[[ MATERIAL TO PROCESS open ]]

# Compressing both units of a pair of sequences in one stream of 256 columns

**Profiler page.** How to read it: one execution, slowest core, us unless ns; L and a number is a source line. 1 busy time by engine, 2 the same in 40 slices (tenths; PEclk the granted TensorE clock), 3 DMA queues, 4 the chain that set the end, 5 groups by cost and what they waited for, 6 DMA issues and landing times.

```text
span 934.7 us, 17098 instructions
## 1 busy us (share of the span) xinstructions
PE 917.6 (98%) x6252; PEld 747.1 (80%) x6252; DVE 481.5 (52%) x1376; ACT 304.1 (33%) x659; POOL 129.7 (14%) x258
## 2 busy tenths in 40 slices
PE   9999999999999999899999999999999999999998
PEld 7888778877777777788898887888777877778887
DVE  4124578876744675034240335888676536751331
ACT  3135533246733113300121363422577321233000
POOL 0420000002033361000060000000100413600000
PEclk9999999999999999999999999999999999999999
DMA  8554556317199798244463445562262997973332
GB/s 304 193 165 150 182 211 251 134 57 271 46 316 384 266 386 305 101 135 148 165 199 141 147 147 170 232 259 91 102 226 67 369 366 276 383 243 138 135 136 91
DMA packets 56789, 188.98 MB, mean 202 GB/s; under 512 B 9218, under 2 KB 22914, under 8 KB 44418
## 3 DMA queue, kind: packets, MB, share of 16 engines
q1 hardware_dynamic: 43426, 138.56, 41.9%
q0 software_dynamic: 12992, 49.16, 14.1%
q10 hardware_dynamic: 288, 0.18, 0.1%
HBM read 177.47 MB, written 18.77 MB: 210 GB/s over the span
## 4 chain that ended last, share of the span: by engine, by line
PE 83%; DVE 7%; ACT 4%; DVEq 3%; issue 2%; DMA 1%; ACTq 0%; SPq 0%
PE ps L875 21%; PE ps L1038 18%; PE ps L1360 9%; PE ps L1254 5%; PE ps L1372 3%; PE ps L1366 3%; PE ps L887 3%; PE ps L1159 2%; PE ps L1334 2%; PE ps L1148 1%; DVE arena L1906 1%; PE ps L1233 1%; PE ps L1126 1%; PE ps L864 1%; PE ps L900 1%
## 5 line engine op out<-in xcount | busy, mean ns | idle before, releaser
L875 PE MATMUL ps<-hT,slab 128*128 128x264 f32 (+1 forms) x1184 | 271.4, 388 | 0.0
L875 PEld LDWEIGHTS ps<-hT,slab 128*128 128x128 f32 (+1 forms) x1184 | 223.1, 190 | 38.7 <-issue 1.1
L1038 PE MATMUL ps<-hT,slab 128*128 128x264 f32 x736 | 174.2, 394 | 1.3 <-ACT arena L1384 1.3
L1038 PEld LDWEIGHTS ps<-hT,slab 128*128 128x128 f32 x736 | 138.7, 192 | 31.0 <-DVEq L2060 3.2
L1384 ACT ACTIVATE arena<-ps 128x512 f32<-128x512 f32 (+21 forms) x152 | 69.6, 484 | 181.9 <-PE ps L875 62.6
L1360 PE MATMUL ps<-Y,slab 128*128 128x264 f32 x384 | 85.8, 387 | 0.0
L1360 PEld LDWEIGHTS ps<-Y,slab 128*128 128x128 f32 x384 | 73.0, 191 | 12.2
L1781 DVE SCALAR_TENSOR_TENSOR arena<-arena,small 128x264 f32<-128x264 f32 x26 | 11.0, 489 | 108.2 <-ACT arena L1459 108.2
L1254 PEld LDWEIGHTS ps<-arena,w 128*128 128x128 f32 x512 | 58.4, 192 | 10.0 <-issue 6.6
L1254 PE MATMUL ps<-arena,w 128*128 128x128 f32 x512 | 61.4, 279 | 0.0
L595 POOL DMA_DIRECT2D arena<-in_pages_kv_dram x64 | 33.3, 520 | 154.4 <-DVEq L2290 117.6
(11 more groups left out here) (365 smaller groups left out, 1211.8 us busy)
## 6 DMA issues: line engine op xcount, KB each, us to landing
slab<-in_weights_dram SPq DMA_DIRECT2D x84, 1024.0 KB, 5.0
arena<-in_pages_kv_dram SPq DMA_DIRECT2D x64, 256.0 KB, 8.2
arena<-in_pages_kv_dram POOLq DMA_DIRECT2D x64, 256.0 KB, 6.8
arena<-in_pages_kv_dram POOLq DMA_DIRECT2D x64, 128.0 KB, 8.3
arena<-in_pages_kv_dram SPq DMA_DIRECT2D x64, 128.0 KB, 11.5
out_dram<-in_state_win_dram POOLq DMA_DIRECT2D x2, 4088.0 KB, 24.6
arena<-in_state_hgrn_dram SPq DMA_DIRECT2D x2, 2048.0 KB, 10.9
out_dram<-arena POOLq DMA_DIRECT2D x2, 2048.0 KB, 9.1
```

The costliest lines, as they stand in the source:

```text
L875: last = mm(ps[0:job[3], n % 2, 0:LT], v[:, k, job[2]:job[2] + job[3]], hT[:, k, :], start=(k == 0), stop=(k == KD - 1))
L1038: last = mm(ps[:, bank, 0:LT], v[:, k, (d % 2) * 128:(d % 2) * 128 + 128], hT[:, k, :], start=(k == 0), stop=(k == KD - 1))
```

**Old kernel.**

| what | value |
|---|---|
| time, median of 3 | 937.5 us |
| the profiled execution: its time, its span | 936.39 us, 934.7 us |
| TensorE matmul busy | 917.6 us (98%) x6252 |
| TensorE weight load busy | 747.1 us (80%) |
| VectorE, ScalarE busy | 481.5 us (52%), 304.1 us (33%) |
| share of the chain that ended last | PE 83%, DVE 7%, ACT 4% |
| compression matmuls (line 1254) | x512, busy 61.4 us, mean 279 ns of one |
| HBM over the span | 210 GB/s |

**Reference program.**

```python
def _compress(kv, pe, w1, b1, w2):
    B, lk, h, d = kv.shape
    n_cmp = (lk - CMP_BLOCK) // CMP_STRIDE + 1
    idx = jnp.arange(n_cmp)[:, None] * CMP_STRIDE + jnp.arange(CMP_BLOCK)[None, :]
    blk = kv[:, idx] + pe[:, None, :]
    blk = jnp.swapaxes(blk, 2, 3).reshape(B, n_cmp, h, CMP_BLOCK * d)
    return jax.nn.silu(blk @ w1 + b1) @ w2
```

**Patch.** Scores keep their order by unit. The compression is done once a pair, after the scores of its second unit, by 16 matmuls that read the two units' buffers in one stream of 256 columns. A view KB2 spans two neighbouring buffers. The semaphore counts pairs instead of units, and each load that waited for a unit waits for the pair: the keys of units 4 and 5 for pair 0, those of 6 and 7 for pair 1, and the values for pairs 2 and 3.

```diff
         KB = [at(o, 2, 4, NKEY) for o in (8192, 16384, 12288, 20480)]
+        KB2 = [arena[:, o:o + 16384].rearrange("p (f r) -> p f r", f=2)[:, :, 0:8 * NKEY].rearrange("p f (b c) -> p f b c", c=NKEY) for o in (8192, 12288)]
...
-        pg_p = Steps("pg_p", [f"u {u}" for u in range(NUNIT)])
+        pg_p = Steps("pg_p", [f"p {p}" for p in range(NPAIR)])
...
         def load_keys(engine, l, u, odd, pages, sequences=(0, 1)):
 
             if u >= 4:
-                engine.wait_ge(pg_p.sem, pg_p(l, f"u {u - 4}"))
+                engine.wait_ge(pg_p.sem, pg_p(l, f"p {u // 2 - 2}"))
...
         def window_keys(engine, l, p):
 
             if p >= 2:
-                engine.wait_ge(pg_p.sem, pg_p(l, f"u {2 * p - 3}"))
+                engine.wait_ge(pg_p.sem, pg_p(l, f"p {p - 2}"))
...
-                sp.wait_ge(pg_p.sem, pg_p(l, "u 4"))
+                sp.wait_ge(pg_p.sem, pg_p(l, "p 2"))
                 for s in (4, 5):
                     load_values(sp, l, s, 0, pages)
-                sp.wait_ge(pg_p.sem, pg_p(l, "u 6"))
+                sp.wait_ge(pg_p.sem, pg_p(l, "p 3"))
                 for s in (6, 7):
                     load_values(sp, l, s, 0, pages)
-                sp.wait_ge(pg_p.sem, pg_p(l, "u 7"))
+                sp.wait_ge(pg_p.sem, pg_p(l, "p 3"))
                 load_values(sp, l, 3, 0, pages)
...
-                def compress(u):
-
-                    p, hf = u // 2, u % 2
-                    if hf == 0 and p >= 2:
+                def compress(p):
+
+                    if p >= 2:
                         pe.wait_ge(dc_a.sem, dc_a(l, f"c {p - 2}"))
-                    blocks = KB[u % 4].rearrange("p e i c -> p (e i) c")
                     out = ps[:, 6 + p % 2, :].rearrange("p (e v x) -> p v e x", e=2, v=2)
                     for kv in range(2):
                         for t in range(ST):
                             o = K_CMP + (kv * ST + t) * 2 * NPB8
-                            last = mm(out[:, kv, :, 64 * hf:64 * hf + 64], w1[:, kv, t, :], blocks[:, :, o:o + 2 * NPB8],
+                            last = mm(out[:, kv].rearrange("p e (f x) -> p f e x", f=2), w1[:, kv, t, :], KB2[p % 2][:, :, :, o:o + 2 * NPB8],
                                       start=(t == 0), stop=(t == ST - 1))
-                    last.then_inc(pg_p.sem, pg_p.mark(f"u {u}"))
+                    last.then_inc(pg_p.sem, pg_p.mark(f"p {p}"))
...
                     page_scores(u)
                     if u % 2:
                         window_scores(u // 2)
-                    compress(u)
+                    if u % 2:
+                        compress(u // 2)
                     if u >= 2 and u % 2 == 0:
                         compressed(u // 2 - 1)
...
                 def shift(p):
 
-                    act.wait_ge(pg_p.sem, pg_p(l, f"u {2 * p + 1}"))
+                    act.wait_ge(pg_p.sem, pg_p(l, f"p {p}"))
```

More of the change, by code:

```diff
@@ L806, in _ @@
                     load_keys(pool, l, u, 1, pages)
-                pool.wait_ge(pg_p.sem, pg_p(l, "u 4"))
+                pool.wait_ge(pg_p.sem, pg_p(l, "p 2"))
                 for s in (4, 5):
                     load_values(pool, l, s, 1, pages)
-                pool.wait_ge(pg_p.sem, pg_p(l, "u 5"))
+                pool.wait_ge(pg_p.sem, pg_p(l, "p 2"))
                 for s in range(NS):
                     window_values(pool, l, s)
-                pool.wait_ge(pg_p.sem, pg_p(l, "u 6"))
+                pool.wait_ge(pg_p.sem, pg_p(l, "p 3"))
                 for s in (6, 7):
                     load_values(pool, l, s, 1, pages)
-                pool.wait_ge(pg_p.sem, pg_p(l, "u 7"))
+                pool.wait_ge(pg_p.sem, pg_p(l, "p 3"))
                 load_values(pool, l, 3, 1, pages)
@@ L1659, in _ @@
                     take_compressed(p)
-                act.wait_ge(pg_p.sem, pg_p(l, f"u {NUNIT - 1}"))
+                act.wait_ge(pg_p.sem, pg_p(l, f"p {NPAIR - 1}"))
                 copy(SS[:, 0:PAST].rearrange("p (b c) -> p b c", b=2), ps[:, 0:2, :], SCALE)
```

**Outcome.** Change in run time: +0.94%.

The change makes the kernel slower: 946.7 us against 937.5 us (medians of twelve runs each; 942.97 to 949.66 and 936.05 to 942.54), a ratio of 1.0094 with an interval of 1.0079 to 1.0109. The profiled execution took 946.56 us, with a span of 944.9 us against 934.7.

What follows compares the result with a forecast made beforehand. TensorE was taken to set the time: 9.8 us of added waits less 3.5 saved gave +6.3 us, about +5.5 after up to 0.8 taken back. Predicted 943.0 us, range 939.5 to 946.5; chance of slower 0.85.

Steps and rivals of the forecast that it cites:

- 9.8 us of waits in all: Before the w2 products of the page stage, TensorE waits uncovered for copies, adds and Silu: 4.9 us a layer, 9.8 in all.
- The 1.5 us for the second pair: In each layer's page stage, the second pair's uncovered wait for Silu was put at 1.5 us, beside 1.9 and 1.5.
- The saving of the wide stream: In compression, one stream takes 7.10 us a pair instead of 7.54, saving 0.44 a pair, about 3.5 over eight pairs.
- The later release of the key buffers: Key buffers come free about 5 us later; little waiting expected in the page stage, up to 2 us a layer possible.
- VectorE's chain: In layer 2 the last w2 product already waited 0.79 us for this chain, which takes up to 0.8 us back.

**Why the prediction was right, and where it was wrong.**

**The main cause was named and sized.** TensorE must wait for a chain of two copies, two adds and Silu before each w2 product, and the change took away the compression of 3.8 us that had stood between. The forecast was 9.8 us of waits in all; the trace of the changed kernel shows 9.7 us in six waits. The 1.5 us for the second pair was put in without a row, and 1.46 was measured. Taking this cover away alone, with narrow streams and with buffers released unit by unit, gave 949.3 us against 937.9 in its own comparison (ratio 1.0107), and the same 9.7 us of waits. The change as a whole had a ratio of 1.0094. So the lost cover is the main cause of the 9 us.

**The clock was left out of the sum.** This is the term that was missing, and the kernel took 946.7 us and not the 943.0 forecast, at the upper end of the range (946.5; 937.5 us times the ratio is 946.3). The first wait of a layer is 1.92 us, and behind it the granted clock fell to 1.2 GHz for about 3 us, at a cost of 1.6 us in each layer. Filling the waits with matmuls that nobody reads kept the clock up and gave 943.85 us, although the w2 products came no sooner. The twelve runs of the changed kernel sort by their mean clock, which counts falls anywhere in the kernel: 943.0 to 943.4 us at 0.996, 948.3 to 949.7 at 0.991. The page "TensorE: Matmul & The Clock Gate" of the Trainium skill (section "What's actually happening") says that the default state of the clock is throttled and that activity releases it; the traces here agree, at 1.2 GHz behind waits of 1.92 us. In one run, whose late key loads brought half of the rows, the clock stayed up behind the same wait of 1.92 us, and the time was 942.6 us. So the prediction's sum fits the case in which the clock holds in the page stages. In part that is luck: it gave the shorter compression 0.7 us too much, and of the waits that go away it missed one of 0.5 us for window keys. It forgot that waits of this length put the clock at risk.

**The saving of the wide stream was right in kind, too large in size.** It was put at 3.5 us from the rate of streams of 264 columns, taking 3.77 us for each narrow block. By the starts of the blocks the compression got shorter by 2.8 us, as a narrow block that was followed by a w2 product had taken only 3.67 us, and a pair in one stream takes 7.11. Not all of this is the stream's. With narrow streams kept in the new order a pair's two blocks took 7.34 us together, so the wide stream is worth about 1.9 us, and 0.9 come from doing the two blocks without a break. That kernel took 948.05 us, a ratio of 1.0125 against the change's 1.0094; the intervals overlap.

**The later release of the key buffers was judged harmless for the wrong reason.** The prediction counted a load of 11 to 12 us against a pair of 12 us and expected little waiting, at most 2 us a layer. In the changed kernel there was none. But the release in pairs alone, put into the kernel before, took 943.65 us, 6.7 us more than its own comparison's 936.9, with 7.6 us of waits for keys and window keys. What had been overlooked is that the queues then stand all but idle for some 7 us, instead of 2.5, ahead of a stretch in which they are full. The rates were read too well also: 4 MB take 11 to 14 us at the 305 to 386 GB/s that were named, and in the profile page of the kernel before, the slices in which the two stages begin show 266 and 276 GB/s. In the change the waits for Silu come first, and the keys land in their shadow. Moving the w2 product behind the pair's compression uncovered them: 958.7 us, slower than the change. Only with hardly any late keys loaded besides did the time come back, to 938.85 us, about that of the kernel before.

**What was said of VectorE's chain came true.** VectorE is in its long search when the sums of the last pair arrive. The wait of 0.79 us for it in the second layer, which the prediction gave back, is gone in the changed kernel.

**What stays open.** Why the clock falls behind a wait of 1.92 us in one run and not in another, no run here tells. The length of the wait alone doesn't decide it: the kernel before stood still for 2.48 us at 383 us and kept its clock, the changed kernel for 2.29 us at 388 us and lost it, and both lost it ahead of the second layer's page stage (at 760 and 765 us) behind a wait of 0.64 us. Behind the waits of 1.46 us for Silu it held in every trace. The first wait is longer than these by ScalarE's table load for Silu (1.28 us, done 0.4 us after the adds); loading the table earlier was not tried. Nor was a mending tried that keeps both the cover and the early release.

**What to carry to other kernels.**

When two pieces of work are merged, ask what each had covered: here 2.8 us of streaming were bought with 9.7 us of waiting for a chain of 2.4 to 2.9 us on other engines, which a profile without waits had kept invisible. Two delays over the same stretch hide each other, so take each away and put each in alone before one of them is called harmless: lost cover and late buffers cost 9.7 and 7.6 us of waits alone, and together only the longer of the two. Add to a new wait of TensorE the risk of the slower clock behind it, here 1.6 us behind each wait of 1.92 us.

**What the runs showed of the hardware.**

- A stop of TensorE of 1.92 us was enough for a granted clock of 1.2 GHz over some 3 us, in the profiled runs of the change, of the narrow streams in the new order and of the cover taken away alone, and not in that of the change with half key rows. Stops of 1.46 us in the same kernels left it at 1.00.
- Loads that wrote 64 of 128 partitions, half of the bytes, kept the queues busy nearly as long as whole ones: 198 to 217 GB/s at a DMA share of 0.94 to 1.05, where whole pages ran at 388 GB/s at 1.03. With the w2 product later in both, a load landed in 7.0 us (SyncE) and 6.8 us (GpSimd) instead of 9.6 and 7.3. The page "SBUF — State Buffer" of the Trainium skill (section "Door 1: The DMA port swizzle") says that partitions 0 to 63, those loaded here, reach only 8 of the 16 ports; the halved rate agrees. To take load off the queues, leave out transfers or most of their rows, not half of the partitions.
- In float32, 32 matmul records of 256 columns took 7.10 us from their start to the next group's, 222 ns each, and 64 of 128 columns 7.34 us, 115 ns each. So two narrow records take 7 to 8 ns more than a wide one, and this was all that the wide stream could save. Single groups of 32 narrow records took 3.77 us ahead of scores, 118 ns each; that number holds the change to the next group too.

[[ MATERIAL TO PROCESS closed ]]

**EXERCISE:** A count is wanted, and nothing else: the lines of this listing that include the word "mark".

**WRITTEN REPLY:** 2